_Exercise prompt_: From the records below, copy every line that contains the word "seed".

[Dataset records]
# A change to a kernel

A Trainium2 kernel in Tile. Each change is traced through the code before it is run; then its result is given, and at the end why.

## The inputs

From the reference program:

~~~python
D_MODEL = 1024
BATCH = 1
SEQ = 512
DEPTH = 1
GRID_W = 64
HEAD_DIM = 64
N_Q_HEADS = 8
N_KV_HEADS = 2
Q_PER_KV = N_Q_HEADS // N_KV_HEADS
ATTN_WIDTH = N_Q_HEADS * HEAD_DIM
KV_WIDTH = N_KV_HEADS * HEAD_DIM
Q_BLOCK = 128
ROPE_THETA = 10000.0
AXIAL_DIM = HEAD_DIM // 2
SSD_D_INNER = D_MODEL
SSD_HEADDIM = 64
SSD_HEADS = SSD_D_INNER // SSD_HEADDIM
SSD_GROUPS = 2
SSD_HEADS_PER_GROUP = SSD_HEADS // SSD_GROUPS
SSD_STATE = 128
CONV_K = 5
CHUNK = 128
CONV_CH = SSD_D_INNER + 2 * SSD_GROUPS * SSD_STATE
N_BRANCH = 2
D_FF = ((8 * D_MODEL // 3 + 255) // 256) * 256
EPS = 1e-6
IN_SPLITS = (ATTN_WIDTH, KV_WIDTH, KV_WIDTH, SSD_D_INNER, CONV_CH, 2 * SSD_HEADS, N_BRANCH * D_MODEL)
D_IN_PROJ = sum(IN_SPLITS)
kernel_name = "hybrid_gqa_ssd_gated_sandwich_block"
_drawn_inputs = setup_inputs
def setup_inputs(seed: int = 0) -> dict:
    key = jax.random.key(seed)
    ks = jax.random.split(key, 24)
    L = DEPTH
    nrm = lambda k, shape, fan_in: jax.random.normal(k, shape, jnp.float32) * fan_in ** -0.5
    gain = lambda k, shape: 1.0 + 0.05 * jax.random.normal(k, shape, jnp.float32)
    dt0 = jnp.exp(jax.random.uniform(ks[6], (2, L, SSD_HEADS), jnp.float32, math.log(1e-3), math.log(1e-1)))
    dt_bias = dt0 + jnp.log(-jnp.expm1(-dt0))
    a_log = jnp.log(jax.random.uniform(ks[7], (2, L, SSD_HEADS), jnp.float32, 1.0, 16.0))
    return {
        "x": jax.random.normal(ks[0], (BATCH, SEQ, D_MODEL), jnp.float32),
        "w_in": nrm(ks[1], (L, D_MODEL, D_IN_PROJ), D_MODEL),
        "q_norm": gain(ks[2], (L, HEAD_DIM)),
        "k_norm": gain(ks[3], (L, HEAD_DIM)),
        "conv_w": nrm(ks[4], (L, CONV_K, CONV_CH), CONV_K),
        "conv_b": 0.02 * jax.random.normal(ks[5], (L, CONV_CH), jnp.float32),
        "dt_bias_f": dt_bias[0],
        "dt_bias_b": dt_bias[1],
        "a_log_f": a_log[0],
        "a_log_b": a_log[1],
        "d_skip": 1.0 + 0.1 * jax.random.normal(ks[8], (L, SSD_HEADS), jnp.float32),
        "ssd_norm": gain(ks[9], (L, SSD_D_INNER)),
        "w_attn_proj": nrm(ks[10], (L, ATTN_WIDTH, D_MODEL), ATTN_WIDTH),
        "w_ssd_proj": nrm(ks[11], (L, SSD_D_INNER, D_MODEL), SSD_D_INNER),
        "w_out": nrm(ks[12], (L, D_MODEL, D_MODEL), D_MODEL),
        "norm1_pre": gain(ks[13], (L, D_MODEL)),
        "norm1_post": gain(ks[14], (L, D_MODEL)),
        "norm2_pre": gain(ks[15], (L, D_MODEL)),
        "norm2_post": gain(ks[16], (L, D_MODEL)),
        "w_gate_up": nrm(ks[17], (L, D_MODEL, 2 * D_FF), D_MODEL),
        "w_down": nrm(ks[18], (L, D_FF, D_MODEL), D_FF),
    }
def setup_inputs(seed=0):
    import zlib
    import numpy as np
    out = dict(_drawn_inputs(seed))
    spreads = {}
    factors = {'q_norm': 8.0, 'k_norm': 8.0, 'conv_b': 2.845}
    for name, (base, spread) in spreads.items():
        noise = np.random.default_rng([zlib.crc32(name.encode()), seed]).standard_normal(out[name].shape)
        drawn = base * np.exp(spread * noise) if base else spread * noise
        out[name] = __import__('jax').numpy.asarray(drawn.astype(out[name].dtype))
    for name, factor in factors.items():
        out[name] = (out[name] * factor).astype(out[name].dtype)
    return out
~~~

_Reply_:
def setup_inputs(seed: int = 0) -> dict:
    key = jax.random.key(seed)
def setup_inputs(seed=0):
    out = dict(_drawn_inputs(seed))
        noise = np.random.default_rng([zlib.crc32(name.encode()), seed]).standard_normal(out[name].shape)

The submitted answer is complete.